YOUR GOAL. Read the data that follows. Then repeat it exactly.

DATA.
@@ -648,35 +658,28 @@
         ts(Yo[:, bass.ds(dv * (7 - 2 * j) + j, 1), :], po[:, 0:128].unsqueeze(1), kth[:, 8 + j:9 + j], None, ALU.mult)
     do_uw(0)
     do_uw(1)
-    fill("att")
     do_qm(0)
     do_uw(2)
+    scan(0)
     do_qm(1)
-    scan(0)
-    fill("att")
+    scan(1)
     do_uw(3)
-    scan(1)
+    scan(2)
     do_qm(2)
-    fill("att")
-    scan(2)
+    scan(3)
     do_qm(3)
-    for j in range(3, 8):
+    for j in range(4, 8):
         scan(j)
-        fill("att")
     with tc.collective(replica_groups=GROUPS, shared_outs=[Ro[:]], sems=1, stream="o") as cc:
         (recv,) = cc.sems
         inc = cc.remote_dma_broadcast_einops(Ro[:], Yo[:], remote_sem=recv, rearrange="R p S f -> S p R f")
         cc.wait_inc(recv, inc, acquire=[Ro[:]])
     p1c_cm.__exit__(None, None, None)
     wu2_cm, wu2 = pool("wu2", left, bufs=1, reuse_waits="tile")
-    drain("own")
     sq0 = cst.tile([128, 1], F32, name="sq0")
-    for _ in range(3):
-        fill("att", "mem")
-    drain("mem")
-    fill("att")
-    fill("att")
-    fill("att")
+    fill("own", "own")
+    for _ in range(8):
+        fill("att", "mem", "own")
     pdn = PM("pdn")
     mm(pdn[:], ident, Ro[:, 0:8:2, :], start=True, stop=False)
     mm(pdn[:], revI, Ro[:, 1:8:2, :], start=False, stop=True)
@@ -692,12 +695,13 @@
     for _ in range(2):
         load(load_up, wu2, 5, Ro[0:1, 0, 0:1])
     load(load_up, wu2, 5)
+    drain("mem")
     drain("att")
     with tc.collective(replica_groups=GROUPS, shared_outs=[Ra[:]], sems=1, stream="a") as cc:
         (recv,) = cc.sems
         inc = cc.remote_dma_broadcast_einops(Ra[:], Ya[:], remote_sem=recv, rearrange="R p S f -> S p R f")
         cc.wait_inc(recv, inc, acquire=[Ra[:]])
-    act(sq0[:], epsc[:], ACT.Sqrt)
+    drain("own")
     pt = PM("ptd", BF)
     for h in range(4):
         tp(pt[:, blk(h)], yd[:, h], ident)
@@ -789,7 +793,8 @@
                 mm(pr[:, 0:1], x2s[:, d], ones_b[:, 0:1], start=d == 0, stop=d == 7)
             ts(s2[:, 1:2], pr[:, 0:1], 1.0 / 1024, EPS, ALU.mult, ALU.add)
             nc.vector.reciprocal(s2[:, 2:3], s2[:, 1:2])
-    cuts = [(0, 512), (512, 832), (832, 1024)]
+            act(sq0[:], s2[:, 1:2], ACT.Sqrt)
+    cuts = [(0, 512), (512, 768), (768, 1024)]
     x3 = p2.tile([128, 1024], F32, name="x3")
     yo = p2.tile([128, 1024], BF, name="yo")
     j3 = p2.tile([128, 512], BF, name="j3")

ANSWER TO THIS TASK.
@@ -648,35 +658,28 @@
         ts(Yo[:, bass.ds(dv * (7 - 2 * j) + j, 1), :], po[:, 0:128].unsqueeze(1), kth[:, 8 + j:9 + j], None, ALU.mult)
     do_uw(0)
     do_uw(1)
-    fill("att")
     do_qm(0)
     do_uw(2)
+    scan(0)
     do_qm(1)
-    scan(0)
-    fill("att")
+    scan(1)
     do_uw(3)
-    scan(1)
+    scan(2)
     do_qm(2)
-    fill("att")
-    scan(2)
+    scan(3)
     do_qm(3)
-    for j in range(3, 8):
+    for j in range(4, 8):
         scan(j)
-        fill("att")
     with tc.collective(replica_groups=GROUPS, shared_outs=[Ro[:]], sems=1, stream="o") as cc:
         (recv,) = cc.sems
         inc = cc.remote_dma_broadcast_einops(Ro[:], Yo[:], remote_sem=recv, rearrange="R p S f -> S p R f")
         cc.wait_inc(recv, inc, acquire=[Ro[:]])
     p1c_cm.__exit__(None, None, None)
     wu2_cm, wu2 = pool("wu2", left, bufs=1, reuse_waits="tile")
-    drain("own")
     sq0 = cst.tile([128, 1], F32, name="sq0")
-    for _ in range(3):
-        fill("att", "mem")
-    drain("mem")
-    fill("att")
-    fill("att")
-    fill("att")
+    fill("own", "own")
+    for _ in range(8):
+        fill("att", "mem", "own")
     pdn = PM("pdn")
     mm(pdn[:], ident, Ro[:, 0:8:2, :], start=True, stop=False)
     mm(pdn[:], revI, Ro[:, 1:8:2, :], start=False, stop=True)
@@ -692,12 +695,13 @@
     for _ in range(2):
         load(load_up, wu2, 5, Ro[0:1, 0, 0:1])
     load(load_up, wu2, 5)
+    drain("mem")
     drain("att")
     with tc.collective(replica_groups=GROUPS, shared_outs=[Ra[:]], sems=1, stream="a") as cc:
         (recv,) = cc.sems
         inc = cc.remote_dma_broadcast_einops(Ra[:], Ya[:], remote_sem=recv, rearrange="R p S f -> S p R f")
         cc.wait_inc(recv, inc, acquire=[Ra[:]])
-    act(sq0[:], epsc[:], ACT.Sqrt)
+    drain("own")
     pt = PM("ptd", BF)
     for h in range(4):
         tp(pt[:, blk(h)], yd[:, h], ident)
@@ -789,7 +793,8 @@
                 mm(pr[:, 0:1], x2s[:, d], ones_b[:, 0:1], start=d == 0, stop=d == 7)
             ts(s2[:, 1:2], pr[:, 0:1], 1.0 / 1024, EPS, ALU.mult, ALU.add)
             nc.vector.reciprocal(s2[:, 2:3], s2[:, 1:2])
-    cuts = [(0, 512), (512, 832), (832, 1024)]
+            act(sq0[:], s2[:, 1:2], ACT.Sqrt)
+    cuts = [(0, 512), (512, 768), (768, 1024)]
     x3 = p2.tile([128, 1024], F32, name="x3")
     yo = p2.tile([128, 1024], BF, name="yo")
     j3 = p2.tile([128, 512], BF, name="j3")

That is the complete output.